§ **How to complete this task**
Pick out every line of the entries below where "says" occurs, and copy those lines.

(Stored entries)
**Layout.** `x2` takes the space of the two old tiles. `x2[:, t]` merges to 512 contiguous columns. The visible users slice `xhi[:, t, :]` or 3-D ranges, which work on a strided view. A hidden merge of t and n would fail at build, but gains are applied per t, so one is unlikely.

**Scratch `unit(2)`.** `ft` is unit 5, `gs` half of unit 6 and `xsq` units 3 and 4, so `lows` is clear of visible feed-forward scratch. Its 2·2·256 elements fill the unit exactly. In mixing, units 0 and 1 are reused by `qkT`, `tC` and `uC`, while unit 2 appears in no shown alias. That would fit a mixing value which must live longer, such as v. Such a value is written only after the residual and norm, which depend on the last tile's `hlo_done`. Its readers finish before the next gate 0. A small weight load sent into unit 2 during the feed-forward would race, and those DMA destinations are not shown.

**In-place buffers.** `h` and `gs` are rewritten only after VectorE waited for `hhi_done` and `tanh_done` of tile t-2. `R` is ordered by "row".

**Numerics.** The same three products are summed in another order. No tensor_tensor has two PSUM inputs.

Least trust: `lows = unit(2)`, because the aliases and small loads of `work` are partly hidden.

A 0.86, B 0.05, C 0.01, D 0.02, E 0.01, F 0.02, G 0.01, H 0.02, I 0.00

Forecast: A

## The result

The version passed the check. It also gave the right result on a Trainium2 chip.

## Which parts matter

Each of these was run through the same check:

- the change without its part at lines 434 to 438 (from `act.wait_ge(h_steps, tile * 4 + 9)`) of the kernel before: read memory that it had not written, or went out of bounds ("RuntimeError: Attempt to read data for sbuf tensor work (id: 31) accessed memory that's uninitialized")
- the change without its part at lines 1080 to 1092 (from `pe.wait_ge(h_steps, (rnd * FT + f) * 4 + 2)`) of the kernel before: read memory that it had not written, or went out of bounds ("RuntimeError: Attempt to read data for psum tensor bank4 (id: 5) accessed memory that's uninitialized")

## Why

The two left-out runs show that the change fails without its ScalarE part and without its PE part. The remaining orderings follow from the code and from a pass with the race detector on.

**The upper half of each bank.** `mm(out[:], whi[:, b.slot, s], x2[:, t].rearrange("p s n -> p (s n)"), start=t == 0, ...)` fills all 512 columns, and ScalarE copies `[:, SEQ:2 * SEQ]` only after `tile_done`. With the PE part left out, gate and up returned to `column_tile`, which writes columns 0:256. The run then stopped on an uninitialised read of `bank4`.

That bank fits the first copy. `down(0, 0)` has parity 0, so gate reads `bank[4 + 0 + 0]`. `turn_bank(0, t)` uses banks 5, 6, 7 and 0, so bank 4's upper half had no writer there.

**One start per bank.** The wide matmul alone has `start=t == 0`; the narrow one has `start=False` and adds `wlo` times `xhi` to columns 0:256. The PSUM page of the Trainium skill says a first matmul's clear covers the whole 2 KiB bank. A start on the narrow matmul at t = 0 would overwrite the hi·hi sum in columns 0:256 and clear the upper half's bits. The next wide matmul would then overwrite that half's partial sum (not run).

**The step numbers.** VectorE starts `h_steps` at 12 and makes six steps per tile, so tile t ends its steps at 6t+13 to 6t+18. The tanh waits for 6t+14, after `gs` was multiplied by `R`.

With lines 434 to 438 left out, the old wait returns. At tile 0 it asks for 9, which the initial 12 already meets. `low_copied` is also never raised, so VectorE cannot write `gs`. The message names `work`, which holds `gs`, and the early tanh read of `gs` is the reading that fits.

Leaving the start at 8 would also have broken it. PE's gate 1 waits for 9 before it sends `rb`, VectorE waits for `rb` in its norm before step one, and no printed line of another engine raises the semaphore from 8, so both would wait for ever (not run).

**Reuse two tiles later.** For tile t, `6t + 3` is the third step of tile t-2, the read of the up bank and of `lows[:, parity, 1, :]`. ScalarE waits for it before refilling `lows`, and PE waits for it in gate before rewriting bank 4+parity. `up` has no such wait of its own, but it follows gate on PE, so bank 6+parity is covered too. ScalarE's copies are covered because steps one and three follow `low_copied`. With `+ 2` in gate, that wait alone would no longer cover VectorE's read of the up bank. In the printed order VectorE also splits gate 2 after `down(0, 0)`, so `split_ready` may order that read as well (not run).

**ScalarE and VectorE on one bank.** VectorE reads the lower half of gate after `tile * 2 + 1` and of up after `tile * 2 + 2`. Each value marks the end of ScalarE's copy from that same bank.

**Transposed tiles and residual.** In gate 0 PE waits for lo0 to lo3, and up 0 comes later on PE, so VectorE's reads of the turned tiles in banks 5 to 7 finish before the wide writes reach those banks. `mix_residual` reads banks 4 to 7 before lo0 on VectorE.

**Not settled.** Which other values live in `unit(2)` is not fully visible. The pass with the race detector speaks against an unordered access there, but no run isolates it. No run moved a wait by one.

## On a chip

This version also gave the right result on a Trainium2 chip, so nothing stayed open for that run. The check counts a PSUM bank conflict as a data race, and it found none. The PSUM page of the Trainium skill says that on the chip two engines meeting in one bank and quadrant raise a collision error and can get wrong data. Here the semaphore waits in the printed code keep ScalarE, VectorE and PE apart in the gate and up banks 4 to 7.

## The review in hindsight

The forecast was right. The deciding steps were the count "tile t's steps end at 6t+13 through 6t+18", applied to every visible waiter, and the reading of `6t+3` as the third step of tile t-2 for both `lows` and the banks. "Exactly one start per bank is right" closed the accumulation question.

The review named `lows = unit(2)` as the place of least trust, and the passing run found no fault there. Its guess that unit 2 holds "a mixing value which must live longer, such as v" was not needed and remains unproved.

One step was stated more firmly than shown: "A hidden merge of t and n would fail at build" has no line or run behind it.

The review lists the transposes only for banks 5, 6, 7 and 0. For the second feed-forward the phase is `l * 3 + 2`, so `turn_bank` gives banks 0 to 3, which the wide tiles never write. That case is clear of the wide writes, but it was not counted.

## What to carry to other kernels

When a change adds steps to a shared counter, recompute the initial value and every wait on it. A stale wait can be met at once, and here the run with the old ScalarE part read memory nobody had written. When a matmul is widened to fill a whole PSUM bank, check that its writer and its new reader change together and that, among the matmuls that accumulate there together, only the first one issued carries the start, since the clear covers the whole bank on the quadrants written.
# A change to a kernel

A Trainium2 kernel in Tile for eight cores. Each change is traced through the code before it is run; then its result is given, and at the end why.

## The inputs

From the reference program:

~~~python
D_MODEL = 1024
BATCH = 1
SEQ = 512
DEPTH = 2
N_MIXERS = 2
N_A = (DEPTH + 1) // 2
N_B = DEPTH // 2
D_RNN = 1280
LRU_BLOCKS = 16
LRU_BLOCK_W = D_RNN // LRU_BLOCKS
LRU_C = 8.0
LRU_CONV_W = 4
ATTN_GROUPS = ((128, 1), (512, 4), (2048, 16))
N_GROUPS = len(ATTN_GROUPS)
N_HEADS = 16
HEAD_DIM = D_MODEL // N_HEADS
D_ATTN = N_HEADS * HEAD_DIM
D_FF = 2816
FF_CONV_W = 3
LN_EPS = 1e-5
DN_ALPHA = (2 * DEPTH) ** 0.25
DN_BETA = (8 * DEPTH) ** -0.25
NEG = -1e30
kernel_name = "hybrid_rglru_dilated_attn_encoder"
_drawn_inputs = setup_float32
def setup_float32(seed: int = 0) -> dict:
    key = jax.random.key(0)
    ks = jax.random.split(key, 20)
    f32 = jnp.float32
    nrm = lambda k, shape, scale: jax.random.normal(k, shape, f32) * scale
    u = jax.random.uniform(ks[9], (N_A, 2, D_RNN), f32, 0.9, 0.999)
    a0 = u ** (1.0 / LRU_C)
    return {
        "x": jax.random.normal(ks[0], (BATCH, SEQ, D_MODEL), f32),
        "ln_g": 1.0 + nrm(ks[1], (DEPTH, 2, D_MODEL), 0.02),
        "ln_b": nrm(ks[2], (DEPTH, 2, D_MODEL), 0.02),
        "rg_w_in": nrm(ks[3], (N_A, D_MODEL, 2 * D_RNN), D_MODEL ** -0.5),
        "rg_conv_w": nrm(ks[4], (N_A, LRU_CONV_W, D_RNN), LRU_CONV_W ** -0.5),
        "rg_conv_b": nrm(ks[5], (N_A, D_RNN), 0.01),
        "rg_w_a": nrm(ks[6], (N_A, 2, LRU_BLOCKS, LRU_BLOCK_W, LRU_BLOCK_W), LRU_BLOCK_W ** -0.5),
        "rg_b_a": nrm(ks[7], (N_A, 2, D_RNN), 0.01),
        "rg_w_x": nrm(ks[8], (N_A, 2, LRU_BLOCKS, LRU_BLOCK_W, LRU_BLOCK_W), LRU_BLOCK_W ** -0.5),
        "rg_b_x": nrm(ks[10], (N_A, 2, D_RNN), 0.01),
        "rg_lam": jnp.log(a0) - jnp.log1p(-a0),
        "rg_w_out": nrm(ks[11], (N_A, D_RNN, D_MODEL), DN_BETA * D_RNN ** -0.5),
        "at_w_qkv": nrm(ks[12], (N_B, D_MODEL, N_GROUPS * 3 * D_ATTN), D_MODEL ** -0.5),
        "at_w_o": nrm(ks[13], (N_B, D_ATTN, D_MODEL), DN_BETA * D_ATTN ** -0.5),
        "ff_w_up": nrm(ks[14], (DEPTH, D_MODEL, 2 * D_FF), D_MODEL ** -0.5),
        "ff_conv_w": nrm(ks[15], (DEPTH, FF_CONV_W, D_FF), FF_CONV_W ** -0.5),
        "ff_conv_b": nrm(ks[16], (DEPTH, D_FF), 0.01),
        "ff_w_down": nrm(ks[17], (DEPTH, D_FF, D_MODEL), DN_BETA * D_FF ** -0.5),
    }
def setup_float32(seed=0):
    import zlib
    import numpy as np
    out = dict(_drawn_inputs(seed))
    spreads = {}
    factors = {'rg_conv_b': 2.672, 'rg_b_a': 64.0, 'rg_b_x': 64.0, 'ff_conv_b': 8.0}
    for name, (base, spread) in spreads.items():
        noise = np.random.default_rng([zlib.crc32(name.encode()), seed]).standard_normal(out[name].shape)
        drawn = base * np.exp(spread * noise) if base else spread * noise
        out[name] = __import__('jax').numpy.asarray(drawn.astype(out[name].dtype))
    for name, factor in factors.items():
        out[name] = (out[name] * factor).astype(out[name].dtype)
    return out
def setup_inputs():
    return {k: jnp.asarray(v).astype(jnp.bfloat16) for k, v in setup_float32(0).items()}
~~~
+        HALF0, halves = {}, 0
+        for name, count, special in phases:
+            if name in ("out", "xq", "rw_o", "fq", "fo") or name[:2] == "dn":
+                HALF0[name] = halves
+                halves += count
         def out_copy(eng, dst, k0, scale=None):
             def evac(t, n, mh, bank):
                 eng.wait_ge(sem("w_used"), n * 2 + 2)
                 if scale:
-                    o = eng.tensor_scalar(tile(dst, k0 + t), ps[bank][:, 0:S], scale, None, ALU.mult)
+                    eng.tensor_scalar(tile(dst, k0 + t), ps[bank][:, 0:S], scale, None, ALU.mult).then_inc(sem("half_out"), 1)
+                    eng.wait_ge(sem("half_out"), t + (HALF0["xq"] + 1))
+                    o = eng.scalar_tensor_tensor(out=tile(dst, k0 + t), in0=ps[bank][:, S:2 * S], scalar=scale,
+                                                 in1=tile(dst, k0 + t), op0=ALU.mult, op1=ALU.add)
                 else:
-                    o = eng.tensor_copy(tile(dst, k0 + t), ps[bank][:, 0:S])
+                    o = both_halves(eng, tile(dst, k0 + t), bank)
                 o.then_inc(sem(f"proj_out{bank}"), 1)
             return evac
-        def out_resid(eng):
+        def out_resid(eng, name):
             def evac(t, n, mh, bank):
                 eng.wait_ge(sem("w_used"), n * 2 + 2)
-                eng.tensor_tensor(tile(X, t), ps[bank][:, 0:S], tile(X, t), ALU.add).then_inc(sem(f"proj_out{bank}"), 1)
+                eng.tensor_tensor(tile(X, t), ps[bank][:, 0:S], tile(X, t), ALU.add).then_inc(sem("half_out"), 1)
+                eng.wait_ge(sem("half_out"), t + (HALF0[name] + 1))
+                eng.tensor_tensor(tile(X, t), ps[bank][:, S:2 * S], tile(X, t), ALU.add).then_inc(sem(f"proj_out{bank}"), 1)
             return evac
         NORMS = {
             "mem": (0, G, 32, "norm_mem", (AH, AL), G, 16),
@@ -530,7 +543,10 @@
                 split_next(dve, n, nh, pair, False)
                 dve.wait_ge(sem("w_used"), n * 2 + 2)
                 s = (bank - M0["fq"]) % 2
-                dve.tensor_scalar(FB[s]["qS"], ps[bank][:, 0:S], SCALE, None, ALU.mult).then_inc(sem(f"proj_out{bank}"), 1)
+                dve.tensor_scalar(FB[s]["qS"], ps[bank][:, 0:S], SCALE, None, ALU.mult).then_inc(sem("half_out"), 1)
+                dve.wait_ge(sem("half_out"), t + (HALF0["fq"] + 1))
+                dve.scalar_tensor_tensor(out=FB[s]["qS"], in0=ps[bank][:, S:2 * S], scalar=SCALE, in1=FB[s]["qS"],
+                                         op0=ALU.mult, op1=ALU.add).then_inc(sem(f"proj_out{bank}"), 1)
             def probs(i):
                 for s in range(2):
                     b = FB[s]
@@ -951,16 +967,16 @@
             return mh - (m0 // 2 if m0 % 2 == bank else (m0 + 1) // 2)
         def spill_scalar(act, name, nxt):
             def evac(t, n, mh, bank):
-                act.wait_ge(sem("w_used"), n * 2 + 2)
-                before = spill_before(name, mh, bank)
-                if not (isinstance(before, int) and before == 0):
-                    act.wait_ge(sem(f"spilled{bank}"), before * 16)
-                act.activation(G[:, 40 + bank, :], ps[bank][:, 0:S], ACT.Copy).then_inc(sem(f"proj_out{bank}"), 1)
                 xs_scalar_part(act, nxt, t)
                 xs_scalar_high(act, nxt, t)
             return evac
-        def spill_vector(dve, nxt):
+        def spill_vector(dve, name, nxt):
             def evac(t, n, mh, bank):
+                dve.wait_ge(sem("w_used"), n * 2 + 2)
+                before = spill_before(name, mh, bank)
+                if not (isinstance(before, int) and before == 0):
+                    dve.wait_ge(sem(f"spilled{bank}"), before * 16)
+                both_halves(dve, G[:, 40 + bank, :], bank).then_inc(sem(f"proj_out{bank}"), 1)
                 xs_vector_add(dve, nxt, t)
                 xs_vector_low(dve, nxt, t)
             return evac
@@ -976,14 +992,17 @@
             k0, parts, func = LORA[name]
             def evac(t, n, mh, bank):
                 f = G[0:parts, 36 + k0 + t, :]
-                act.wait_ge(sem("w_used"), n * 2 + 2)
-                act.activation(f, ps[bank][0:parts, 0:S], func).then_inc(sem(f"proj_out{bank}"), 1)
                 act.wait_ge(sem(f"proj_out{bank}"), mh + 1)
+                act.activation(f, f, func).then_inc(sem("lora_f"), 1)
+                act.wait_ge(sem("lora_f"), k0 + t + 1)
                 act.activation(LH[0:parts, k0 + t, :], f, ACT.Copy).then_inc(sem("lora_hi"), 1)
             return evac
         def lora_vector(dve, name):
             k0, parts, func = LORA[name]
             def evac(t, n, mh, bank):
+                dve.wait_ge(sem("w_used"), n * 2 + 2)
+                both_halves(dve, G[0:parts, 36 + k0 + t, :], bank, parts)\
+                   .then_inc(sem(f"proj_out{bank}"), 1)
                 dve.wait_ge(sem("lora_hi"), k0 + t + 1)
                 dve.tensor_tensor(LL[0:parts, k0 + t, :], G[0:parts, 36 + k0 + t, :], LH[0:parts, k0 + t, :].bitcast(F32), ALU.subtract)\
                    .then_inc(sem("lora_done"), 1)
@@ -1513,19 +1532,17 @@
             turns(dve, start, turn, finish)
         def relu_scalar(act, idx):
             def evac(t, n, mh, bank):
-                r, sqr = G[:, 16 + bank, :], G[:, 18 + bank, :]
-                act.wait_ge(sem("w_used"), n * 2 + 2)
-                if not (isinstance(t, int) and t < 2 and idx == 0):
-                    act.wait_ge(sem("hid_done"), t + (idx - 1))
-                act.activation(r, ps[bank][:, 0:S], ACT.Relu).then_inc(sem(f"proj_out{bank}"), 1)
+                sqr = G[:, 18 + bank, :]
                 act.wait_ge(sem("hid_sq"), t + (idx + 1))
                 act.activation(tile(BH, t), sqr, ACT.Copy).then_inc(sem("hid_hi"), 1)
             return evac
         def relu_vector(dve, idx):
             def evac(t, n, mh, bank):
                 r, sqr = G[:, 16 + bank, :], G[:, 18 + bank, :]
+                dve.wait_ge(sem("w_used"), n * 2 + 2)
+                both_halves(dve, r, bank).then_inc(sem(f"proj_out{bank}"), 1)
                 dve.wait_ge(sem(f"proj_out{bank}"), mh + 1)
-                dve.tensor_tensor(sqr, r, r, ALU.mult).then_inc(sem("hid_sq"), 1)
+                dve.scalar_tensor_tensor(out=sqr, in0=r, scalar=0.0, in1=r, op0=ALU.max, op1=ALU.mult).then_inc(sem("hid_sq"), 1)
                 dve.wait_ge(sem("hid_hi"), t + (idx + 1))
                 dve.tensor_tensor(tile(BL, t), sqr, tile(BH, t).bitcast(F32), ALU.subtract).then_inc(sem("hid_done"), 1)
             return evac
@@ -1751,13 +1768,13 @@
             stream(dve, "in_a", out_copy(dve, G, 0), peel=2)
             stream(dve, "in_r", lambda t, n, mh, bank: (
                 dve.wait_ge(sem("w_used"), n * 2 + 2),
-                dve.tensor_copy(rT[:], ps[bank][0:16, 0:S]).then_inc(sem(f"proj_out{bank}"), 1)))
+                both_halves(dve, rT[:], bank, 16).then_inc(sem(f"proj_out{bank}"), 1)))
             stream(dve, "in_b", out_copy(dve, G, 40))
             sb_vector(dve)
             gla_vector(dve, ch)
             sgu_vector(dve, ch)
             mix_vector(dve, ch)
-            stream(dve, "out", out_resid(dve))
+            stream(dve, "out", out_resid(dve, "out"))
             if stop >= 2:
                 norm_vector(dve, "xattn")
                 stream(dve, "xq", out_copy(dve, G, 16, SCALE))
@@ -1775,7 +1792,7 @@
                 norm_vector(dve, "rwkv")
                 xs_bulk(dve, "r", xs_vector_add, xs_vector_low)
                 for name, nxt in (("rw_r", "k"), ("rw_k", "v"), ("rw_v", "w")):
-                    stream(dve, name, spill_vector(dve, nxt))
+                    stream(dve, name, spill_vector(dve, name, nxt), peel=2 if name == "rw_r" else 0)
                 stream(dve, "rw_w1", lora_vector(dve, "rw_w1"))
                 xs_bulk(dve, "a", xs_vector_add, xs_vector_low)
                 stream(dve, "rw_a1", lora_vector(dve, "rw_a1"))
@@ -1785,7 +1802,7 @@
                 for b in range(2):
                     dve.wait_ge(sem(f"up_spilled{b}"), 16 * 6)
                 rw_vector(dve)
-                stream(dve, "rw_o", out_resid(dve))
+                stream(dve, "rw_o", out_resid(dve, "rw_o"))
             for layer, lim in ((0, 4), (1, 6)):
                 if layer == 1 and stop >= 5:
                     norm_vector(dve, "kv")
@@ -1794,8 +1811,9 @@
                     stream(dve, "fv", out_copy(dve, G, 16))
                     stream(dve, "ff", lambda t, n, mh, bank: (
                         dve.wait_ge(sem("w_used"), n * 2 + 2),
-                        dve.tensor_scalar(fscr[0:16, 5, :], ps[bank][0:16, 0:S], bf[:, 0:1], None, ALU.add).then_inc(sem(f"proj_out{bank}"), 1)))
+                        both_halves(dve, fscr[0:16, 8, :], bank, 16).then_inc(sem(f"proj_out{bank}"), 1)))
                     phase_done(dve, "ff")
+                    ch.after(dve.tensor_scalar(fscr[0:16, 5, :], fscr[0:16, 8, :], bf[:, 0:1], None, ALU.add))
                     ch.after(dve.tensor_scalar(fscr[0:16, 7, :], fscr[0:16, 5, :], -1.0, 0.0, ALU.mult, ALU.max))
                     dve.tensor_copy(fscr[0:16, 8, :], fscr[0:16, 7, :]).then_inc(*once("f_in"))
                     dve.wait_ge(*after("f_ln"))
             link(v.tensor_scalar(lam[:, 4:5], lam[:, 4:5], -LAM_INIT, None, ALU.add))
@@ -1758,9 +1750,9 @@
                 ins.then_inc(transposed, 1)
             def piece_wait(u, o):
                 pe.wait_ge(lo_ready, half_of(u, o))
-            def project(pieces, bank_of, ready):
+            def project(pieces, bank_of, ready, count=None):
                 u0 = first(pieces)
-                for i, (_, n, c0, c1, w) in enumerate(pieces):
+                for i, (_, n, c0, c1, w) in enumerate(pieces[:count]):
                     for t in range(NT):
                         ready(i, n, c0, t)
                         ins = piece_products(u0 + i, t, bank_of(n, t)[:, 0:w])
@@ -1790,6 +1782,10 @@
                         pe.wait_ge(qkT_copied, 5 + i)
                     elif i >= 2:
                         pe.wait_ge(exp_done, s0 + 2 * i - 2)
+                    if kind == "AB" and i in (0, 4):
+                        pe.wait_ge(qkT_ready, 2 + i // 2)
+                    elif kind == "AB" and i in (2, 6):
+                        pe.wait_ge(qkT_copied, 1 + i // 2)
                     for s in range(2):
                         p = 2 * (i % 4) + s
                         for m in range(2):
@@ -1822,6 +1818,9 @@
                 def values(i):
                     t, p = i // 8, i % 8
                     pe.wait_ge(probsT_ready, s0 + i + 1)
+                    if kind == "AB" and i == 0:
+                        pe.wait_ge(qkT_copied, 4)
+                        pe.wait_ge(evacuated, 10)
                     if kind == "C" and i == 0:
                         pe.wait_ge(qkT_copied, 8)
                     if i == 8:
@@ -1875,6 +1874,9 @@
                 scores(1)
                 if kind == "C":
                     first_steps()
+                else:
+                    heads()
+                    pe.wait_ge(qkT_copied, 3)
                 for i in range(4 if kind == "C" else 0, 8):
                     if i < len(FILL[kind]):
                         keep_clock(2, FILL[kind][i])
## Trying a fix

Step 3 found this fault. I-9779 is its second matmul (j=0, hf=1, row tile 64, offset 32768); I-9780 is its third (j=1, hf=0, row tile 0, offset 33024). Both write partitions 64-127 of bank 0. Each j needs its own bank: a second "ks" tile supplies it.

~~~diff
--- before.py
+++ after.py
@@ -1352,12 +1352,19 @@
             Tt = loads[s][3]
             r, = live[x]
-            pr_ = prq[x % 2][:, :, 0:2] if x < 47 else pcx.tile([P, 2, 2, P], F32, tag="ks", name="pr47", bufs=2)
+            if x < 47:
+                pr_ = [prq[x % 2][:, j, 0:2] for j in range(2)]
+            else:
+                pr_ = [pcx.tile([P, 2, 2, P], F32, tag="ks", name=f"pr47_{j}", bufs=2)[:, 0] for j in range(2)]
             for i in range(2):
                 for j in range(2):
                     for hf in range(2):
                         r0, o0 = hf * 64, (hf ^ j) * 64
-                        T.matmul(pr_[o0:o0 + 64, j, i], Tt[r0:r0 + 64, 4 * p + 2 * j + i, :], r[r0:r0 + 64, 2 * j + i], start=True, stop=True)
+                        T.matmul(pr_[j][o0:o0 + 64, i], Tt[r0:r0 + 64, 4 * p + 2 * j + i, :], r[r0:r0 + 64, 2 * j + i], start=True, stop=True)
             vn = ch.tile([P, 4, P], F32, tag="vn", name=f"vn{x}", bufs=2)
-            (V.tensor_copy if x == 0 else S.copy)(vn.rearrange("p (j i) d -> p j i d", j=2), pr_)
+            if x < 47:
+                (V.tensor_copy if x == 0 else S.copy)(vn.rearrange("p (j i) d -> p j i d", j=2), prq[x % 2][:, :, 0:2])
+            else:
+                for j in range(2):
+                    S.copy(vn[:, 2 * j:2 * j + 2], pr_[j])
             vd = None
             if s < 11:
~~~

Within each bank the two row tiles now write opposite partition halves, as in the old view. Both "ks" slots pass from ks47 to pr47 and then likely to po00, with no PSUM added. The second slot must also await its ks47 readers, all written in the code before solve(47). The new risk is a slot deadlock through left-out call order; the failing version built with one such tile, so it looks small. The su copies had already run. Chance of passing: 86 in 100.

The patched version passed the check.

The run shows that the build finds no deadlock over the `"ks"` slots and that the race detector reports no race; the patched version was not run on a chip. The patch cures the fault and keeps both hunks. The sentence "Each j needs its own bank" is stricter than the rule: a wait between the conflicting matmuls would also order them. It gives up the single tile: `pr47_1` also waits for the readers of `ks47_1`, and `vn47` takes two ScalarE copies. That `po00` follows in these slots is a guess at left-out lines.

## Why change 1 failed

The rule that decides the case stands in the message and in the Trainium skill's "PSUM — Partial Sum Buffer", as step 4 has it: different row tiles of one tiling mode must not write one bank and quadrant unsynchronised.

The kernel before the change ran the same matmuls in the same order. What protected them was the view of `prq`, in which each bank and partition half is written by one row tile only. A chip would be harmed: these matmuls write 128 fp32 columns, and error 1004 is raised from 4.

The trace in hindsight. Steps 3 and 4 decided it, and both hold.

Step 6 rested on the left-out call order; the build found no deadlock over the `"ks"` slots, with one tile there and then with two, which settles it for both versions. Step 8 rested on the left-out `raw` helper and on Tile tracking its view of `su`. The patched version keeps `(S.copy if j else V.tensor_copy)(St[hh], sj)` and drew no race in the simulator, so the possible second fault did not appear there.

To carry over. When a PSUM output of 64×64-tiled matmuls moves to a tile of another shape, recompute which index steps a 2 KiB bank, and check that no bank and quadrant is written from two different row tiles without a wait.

§ **Result for this exercise**
**One start per bank.** The wide matmul alone has `start=t == 0`; the narrow one has `start=False` and adds `wlo` times `xhi` to columns 0:256. The PSUM page of the Trainium skill says a first matmul's clear covers the whole 2 KiB bank. A start on the narrow matmul at t = 0 would overwrite the hi·hi sum in columns 0:256 and clear the upper half's bits. The next wide matmul would then overwrite that half's partial sum (not run).
This version also gave the right result on a Trainium2 chip, so nothing stayed open for that run. The check counts a PSUM bank conflict as a data race, and it found none. The PSUM page of the Trainium skill says that on the chip two engines meeting in one bank and quadrant raise a collision error and can get wrong data. Here the semaphore waits in the printed code keep ScalarE, VectorE and PE apart in the gate and up banks 4 to 7.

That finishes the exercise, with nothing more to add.